START EXTRACTED RECORDS

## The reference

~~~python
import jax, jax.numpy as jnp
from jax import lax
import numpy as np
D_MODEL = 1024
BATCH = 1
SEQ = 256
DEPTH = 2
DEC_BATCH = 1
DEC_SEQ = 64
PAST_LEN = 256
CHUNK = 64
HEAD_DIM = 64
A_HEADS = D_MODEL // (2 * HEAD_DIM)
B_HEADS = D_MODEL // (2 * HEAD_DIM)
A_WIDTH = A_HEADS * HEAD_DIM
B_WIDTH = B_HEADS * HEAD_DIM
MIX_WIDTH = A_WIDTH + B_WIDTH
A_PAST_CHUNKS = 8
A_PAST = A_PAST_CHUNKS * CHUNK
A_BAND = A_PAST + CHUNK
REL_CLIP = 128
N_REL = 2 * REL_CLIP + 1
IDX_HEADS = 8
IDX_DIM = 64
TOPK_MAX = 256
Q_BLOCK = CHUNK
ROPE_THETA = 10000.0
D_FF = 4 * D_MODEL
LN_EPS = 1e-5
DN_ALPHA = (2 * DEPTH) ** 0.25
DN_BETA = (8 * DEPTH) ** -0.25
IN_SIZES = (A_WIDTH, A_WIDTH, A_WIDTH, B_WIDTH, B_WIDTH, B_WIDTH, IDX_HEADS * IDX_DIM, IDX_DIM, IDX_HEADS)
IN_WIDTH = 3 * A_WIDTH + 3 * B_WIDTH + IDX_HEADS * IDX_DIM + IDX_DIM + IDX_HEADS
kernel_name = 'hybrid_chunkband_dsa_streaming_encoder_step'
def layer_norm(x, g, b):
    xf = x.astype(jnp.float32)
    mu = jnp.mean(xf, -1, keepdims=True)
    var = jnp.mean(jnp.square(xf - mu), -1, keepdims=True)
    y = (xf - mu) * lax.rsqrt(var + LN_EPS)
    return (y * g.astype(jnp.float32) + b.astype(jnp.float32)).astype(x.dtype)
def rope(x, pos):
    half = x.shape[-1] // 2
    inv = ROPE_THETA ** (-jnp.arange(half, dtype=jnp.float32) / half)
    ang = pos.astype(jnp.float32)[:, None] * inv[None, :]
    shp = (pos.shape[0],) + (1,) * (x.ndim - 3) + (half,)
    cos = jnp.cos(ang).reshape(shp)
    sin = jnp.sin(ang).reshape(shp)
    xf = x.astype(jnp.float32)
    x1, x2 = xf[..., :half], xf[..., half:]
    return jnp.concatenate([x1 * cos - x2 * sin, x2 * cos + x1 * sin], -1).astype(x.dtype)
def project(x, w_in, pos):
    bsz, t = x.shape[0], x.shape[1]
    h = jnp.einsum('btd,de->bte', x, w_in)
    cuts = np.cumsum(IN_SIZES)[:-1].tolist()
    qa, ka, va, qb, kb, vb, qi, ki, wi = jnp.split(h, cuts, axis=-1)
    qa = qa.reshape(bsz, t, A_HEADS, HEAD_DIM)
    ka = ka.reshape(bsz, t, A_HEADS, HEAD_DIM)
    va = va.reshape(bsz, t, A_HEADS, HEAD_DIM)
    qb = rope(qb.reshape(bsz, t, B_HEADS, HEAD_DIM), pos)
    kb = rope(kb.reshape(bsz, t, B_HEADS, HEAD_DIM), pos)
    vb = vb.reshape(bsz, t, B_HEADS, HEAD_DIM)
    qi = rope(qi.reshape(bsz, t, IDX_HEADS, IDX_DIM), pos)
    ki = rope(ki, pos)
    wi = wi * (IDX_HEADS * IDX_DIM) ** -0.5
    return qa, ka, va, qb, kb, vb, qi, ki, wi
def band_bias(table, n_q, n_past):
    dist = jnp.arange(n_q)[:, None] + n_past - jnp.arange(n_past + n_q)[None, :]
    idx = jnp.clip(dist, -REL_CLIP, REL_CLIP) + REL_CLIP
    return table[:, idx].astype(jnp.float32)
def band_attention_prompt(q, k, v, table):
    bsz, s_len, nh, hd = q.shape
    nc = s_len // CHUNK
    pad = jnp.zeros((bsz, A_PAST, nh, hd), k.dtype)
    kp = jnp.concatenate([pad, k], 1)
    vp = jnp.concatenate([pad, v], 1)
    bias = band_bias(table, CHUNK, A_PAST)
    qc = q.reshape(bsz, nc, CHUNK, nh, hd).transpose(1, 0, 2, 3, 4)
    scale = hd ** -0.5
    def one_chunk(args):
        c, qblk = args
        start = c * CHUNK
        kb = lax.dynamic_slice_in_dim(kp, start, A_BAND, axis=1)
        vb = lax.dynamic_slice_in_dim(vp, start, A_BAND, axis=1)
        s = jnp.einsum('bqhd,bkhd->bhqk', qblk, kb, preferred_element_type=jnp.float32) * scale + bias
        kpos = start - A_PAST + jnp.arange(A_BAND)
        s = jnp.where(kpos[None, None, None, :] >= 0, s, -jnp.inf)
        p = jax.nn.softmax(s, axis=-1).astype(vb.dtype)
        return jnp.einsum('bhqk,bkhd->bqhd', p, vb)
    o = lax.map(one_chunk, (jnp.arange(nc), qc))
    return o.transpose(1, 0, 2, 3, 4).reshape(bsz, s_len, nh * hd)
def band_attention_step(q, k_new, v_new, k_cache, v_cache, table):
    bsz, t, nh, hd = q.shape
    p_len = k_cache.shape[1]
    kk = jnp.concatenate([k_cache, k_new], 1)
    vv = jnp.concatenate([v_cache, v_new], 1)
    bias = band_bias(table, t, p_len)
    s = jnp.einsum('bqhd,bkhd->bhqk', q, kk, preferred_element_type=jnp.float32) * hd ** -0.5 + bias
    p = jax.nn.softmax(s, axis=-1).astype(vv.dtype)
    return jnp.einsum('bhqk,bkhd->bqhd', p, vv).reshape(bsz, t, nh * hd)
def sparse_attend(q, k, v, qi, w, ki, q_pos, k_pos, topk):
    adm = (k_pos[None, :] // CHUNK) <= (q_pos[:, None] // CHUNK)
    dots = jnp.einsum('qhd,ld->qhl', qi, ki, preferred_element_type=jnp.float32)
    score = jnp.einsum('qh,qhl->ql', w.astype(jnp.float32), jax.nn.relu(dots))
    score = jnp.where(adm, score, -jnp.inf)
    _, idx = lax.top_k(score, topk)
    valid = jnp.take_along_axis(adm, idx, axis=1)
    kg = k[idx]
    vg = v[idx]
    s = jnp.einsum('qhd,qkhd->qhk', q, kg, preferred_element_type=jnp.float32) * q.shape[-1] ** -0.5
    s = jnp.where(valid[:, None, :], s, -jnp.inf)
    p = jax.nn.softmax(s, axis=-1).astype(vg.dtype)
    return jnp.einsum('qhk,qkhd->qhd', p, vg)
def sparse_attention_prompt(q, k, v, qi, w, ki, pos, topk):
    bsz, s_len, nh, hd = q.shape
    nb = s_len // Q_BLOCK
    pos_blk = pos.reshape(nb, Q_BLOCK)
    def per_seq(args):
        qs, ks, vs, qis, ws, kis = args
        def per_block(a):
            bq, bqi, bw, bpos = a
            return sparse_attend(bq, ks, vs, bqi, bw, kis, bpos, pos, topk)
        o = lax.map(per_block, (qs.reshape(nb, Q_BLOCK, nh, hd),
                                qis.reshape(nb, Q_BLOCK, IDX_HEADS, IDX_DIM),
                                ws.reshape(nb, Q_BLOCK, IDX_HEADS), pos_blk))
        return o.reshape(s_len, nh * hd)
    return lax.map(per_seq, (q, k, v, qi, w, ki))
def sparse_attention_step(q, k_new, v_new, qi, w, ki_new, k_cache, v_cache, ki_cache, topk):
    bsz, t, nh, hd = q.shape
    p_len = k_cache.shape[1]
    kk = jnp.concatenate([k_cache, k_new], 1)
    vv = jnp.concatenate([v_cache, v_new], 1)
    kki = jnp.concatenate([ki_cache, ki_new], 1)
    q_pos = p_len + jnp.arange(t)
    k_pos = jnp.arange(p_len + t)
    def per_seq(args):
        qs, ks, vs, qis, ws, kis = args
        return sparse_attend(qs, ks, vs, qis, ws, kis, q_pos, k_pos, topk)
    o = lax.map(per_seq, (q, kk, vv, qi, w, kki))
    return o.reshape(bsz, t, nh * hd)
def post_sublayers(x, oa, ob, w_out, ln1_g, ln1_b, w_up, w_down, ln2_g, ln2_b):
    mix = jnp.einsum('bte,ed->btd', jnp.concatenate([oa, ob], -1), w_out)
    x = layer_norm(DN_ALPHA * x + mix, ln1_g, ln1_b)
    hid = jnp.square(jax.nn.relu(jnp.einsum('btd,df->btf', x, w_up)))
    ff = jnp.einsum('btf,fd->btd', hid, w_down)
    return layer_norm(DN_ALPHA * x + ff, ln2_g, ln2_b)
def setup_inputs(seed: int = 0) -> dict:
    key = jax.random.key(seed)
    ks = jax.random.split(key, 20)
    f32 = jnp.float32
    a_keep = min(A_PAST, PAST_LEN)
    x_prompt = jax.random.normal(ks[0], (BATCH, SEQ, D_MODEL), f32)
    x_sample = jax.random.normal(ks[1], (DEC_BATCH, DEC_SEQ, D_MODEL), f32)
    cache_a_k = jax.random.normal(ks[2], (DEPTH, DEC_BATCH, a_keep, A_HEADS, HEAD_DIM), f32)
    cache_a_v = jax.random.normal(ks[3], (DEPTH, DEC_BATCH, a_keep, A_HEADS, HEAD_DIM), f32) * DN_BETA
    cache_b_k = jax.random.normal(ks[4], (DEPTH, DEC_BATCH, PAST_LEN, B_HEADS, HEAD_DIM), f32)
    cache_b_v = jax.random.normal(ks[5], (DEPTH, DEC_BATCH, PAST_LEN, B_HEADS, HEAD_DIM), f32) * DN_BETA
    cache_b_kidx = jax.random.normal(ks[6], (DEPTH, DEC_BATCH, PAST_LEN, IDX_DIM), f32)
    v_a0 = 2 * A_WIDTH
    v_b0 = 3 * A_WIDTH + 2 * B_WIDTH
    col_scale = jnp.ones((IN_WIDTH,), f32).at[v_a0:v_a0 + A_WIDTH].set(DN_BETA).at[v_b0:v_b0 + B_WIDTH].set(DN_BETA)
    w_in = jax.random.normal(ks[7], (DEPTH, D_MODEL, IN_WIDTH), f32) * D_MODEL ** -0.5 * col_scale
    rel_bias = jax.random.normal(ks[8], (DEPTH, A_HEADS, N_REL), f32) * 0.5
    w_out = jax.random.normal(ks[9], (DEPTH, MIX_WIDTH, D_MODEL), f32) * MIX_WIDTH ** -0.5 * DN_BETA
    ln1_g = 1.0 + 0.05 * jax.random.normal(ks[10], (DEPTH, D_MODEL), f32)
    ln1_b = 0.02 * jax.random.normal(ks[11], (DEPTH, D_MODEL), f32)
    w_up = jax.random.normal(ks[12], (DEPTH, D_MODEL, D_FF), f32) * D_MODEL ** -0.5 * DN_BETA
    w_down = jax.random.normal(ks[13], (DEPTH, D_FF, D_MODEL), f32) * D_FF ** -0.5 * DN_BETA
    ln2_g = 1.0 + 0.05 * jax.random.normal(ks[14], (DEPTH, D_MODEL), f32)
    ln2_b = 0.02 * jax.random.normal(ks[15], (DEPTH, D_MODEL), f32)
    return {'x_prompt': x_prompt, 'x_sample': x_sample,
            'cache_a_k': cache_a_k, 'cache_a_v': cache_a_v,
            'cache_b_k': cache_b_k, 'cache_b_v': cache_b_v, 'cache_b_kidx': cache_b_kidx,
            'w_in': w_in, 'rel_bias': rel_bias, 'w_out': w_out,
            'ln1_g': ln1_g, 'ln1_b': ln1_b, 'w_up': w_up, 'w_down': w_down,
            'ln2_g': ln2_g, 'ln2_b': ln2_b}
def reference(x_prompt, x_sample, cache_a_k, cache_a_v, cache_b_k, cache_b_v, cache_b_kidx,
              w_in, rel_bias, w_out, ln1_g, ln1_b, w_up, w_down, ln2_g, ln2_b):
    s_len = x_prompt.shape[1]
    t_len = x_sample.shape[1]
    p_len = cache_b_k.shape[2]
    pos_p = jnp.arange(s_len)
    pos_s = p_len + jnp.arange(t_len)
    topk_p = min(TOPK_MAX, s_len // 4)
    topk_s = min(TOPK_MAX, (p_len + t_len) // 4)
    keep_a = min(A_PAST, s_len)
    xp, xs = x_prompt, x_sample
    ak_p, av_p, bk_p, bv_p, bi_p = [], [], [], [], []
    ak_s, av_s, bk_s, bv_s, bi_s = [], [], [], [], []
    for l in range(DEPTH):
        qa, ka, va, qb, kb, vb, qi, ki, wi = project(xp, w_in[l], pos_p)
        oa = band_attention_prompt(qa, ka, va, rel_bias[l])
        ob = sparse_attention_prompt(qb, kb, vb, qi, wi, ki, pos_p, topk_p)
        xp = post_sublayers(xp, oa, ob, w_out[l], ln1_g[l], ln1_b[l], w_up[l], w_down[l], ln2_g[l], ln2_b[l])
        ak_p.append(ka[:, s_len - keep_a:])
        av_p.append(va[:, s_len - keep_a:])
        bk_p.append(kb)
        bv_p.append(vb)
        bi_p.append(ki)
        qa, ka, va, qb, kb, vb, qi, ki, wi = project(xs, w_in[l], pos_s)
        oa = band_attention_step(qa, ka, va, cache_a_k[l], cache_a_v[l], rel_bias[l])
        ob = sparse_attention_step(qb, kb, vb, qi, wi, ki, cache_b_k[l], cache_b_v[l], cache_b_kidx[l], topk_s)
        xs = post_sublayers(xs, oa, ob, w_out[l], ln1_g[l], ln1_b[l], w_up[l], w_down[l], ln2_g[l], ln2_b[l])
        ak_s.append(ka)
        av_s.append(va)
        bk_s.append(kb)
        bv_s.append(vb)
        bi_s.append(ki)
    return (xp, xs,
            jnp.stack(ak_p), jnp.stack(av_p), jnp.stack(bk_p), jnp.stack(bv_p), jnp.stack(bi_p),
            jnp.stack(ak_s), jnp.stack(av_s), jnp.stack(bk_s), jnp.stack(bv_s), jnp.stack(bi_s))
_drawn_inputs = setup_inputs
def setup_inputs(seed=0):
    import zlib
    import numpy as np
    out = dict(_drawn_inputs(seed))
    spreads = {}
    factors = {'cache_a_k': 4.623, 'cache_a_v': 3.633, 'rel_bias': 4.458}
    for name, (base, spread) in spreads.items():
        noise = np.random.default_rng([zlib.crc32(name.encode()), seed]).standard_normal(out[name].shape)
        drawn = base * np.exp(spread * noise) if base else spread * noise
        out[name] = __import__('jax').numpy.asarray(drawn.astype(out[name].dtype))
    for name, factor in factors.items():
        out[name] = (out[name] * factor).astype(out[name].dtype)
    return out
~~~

END EXTRACTED RECORDS

§ PROMPT: Would you please copy exactly the part of the entries above that begins at the line containing "s_len = x_prompt.shape[1]" and ends at the line containing "cache_a_k[l], cache_a_v[l], rel_bias[l])", both lines included?

§ SOLUTION FOR THIS EXERCISE:
    s_len = x_prompt.shape[1]
    t_len = x_sample.shape[1]
    p_len = cache_b_k.shape[2]
    pos_p = jnp.arange(s_len)
    pos_s = p_len + jnp.arange(t_len)
    topk_p = min(TOPK_MAX, s_len // 4)
    topk_s = min(TOPK_MAX, (p_len + t_len) // 4)
    keep_a = min(A_PAST, s_len)
    xp, xs = x_prompt, x_sample
    ak_p, av_p, bk_p, bv_p, bi_p = [], [], [], [], []
    ak_s, av_s, bk_s, bv_s, bi_s = [], [], [], [], []
    for l in range(DEPTH):
        qa, ka, va, qb, kb, vb, qi, ki, wi = project(xp, w_in[l], pos_p)
        oa = band_attention_prompt(qa, ka, va, rel_bias[l])
        ob = sparse_attention_prompt(qb, kb, vb, qi, wi, ki, pos_p, topk_p)
        xp = post_sublayers(xp, oa, ob, w_out[l], ln1_g[l], ln1_b[l], w_up[l], w_down[l], ln2_g[l], ln2_b[l])
        ak_p.append(ka[:, s_len - keep_a:])
        av_p.append(va[:, s_len - keep_a:])
        bk_p.append(kb)
        bv_p.append(vb)
        bi_p.append(ki)
        qa, ka, va, qb, kb, vb, qi, ki, wi = project(xs, w_in[l], pos_s)
        oa = band_attention_step(qa, ka, va, cache_a_k[l], cache_a_v[l], rel_bias[l])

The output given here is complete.